Provided data →
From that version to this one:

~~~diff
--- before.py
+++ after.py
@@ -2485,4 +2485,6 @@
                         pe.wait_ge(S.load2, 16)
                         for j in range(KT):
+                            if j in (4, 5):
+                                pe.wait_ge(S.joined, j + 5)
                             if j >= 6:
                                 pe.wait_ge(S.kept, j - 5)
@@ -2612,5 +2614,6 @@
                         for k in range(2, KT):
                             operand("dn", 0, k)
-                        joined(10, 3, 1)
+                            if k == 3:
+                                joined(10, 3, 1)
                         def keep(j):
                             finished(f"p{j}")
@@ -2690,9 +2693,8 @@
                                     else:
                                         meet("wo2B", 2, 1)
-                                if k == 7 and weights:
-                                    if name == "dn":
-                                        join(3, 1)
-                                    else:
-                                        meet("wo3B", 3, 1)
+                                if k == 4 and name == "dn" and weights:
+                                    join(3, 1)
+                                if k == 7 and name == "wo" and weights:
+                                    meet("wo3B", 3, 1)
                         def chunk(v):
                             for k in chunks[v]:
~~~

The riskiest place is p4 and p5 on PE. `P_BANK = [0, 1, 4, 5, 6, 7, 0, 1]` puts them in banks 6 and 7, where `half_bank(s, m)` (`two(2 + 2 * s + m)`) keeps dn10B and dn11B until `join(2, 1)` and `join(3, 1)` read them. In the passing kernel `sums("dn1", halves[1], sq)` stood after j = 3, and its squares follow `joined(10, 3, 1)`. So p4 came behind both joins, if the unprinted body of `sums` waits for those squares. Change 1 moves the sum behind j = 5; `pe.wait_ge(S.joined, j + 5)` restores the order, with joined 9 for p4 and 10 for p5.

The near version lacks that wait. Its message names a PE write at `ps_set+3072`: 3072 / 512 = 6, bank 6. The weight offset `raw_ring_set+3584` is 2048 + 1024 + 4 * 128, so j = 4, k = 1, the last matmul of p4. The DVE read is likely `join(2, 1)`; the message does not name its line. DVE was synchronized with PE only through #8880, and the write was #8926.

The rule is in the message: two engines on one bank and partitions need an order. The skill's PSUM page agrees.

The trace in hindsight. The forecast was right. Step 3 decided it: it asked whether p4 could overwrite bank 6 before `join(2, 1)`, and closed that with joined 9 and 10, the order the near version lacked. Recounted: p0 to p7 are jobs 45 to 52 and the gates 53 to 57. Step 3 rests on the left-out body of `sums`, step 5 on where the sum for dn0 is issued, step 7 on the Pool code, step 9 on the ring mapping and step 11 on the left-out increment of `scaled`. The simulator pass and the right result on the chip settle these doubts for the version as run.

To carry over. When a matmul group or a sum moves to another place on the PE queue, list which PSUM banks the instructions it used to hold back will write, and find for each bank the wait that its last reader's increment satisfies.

To do → Take the records above and return them exactly as written.

Your response →
From that version to this one:

~~~diff
--- before.py
+++ after.py
@@ -2485,4 +2485,6 @@
                         pe.wait_ge(S.load2, 16)
                         for j in range(KT):
+                            if j in (4, 5):
+                                pe.wait_ge(S.joined, j + 5)
                             if j >= 6:
                                 pe.wait_ge(S.kept, j - 5)
@@ -2612,5 +2614,6 @@
                         for k in range(2, KT):
                             operand("dn", 0, k)
-                        joined(10, 3, 1)
+                            if k == 3:
+                                joined(10, 3, 1)
                         def keep(j):
                             finished(f"p{j}")
@@ -2690,9 +2693,8 @@
                                     else:
                                         meet("wo2B", 2, 1)
-                                if k == 7 and weights:
-                                    if name == "dn":
-                                        join(3, 1)
-                                    else:
-                                        meet("wo3B", 3, 1)
+                                if k == 4 and name == "dn" and weights:
+                                    join(3, 1)
+                                if k == 7 and name == "wo" and weights:
+                                    meet("wo3B", 3, 1)
                         def chunk(v):
                             for k in chunks[v]:
~~~

The riskiest place is p4 and p5 on PE. `P_BANK = [0, 1, 4, 5, 6, 7, 0, 1]` puts them in banks 6 and 7, where `half_bank(s, m)` (`two(2 + 2 * s + m)`) keeps dn10B and dn11B until `join(2, 1)` and `join(3, 1)` read them. In the passing kernel `sums("dn1", halves[1], sq)` stood after j = 3, and its squares follow `joined(10, 3, 1)`. So p4 came behind both joins, if the unprinted body of `sums` waits for those squares. Change 1 moves the sum behind j = 5; `pe.wait_ge(S.joined, j + 5)` restores the order, with joined 9 for p4 and 10 for p5.

The near version lacks that wait. Its message names a PE write at `ps_set+3072`: 3072 / 512 = 6, bank 6. The weight offset `raw_ring_set+3584` is 2048 + 1024 + 4 * 128, so j = 4, k = 1, the last matmul of p4. The DVE read is likely `join(2, 1)`; the message does not name its line. DVE was synchronized with PE only through #8880, and the write was #8926.

The rule is in the message: two engines on one bank and partitions need an order. The skill's PSUM page agrees.

The trace in hindsight. The forecast was right. Step 3 decided it: it asked whether p4 could overwrite bank 6 before `join(2, 1)`, and closed that with joined 9 and 10, the order the near version lacked. Recounted: p0 to p7 are jobs 45 to 52 and the gates 53 to 57. Step 3 rests on the left-out body of `sums`, step 5 on where the sum for dn0 is issued, step 7 on the Pool code, step 9 on the ring mapping and step 11 on the left-out increment of `scaled`. The simulator pass and the right result on the chip settle these doubts for the version as run.

To carry over. When a matmul group or a sum moves to another place on the PE queue, list which PSUM banks the instructions it used to hold back will write, and find for each bank the wait that its last reader's increment satisfies.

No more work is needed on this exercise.